**TASK**
Of all the lines in the entries below, give again exactly those starting at the line containing "not tested either." and ending at the line containing "to other kernels.**", both ends included, and no others.

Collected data
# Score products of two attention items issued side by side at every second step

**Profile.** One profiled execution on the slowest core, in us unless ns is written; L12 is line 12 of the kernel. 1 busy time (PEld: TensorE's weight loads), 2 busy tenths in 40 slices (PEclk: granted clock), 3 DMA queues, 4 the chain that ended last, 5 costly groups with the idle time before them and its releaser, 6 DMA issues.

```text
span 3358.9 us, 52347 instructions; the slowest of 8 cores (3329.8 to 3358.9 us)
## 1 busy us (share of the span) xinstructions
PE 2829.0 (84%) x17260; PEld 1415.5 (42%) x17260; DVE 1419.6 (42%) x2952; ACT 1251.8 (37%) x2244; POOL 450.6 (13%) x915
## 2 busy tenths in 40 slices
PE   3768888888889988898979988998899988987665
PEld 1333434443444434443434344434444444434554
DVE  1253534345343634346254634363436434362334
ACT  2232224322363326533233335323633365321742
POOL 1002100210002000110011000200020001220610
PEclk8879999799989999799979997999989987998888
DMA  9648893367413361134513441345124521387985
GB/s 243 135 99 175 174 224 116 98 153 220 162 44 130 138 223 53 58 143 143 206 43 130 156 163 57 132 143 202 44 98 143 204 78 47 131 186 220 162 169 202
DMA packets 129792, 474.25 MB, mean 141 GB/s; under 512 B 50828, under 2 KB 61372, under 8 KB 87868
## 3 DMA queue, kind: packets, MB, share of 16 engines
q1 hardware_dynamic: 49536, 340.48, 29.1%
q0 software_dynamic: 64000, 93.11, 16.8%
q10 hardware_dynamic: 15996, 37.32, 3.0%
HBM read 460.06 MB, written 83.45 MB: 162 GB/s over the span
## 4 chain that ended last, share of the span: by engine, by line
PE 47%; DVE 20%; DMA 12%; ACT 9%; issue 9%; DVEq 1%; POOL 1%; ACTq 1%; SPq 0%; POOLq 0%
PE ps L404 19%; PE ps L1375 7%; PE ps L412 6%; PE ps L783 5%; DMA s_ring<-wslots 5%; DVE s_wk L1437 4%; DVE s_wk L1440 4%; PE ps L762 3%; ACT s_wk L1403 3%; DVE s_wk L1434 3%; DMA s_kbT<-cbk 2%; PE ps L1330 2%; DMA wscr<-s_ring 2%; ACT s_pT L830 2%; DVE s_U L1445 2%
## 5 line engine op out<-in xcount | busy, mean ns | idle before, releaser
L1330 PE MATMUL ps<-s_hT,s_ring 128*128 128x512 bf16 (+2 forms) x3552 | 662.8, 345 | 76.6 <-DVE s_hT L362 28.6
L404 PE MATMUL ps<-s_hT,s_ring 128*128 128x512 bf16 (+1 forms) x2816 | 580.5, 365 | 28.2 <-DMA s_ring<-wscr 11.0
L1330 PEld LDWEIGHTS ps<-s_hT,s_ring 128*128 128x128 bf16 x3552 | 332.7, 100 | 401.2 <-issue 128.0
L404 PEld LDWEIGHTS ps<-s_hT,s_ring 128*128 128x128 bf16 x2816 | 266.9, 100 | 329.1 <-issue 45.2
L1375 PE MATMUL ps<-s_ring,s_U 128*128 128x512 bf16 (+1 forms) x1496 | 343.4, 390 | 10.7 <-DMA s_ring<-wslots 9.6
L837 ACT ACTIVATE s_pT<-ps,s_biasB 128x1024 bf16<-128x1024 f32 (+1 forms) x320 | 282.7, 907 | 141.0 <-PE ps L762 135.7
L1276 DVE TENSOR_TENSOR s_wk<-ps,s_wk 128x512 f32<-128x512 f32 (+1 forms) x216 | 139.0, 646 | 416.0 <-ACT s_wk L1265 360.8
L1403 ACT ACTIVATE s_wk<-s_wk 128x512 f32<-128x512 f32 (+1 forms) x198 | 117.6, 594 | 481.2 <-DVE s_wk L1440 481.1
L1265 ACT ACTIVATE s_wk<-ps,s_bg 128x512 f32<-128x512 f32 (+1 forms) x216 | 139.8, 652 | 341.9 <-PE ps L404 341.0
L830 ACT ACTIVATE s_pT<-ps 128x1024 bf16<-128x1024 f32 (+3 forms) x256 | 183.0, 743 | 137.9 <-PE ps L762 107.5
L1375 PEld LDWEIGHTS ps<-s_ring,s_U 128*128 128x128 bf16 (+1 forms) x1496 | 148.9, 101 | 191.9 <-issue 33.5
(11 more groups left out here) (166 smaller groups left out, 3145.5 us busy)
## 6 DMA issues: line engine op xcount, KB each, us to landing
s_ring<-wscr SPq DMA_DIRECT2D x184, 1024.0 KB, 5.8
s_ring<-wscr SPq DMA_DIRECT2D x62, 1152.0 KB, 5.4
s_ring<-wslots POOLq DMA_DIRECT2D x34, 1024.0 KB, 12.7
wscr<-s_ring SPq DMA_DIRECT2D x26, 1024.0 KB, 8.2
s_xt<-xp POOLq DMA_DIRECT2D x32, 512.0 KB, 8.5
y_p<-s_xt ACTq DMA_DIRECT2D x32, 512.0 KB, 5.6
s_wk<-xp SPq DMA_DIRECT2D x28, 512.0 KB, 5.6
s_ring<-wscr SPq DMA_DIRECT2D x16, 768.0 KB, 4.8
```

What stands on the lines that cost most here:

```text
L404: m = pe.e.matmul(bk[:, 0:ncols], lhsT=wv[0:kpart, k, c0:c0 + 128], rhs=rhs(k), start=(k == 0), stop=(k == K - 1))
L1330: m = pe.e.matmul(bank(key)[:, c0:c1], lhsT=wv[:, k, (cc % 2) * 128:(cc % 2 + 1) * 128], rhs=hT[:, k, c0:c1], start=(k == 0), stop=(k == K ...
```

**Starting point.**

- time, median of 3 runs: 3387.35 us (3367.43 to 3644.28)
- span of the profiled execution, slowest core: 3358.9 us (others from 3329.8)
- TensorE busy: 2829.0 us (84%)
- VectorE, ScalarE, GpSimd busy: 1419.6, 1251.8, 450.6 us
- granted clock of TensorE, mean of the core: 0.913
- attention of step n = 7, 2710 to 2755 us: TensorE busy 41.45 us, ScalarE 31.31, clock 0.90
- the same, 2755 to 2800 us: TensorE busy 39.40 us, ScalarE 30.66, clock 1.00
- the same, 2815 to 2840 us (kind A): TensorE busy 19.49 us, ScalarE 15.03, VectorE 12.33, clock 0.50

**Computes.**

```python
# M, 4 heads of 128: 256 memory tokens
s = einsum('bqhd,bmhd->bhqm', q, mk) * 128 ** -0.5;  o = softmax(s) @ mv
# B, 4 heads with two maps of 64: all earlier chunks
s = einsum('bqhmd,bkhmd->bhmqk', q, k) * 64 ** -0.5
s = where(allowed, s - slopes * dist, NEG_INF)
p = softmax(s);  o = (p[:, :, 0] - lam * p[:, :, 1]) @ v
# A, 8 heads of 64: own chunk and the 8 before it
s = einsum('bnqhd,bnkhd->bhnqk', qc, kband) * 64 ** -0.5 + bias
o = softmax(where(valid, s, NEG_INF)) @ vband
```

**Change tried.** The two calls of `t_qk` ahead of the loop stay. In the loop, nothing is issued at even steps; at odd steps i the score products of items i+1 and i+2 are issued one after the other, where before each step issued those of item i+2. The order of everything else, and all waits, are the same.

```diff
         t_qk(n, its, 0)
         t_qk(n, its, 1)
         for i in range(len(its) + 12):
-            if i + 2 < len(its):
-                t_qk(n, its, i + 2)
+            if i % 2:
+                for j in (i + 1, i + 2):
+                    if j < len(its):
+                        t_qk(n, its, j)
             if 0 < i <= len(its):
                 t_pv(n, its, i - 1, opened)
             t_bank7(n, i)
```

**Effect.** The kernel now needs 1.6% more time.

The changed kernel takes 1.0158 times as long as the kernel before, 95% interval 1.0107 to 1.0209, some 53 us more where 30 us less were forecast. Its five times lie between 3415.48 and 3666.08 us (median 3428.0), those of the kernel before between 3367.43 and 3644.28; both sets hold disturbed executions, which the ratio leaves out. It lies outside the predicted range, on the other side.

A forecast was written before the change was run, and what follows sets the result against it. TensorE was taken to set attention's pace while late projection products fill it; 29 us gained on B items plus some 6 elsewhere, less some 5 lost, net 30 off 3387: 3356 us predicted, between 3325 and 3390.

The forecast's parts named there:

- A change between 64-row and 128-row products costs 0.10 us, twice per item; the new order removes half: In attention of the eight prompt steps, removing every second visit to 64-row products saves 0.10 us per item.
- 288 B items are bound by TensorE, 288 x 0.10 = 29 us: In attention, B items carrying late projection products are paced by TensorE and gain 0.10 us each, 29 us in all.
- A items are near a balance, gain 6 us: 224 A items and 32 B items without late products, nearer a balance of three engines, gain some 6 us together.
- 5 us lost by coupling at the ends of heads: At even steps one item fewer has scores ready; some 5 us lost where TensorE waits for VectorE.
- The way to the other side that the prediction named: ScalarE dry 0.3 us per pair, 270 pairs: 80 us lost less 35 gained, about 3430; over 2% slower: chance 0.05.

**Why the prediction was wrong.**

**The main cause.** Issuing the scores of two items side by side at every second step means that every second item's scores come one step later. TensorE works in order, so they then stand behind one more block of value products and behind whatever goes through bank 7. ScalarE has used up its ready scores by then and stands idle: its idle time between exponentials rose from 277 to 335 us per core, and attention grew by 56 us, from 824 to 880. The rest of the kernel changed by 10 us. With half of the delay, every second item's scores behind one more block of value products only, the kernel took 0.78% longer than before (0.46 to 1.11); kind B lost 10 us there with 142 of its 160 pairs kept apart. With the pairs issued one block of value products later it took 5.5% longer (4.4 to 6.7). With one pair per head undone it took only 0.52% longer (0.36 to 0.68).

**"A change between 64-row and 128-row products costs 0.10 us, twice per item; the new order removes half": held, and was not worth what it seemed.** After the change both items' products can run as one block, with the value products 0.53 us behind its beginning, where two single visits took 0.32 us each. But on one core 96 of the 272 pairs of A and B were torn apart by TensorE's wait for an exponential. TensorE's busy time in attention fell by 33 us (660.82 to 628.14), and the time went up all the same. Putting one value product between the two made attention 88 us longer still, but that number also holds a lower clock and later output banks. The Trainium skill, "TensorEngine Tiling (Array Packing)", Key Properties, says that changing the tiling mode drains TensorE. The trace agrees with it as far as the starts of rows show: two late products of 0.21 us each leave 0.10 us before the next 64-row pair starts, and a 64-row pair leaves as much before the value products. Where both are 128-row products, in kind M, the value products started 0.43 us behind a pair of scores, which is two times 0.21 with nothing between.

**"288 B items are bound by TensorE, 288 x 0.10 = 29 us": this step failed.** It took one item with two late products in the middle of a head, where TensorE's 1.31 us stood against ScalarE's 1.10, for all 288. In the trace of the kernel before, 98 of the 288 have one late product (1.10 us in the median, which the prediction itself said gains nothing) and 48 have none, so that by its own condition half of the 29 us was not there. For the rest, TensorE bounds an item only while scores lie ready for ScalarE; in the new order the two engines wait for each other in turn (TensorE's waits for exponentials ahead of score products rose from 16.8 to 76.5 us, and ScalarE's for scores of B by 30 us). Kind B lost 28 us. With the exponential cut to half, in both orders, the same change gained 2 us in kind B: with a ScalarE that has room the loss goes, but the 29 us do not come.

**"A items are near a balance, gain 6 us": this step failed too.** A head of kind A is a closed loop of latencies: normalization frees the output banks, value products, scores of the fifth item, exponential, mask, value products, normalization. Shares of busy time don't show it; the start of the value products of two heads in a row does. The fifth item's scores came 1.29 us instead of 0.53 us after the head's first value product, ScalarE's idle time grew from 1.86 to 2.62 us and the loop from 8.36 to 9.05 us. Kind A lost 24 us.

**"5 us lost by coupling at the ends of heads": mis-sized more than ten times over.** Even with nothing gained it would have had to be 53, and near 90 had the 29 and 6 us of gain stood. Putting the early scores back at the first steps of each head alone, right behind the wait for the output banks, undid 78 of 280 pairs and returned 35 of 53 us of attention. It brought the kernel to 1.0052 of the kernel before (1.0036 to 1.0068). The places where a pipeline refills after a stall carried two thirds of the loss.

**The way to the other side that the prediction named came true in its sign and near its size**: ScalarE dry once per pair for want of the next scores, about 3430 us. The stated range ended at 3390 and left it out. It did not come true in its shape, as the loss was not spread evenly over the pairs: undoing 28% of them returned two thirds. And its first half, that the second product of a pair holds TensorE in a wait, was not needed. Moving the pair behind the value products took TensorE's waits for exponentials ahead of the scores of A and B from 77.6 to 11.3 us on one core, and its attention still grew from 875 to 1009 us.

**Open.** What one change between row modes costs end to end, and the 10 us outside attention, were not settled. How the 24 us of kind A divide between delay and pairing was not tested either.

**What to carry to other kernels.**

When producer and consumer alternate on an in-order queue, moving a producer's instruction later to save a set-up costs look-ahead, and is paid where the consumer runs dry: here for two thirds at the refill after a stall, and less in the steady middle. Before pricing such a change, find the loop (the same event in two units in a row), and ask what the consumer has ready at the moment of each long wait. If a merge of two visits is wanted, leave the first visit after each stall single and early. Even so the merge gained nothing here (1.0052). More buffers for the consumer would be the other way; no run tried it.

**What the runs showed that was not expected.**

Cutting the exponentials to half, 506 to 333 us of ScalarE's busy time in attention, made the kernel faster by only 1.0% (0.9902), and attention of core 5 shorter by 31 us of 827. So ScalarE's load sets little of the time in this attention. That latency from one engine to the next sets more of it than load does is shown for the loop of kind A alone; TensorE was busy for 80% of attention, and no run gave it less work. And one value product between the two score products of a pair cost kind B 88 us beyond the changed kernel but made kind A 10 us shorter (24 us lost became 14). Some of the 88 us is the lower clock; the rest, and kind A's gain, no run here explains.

**COMPLETED TASK**
**Open.** What one change between row modes costs end to end, and the 10 us outside attention, were not settled. How the 24 us of kind A divide between delay and pairing was not tested either.

**What to carry to other kernels.**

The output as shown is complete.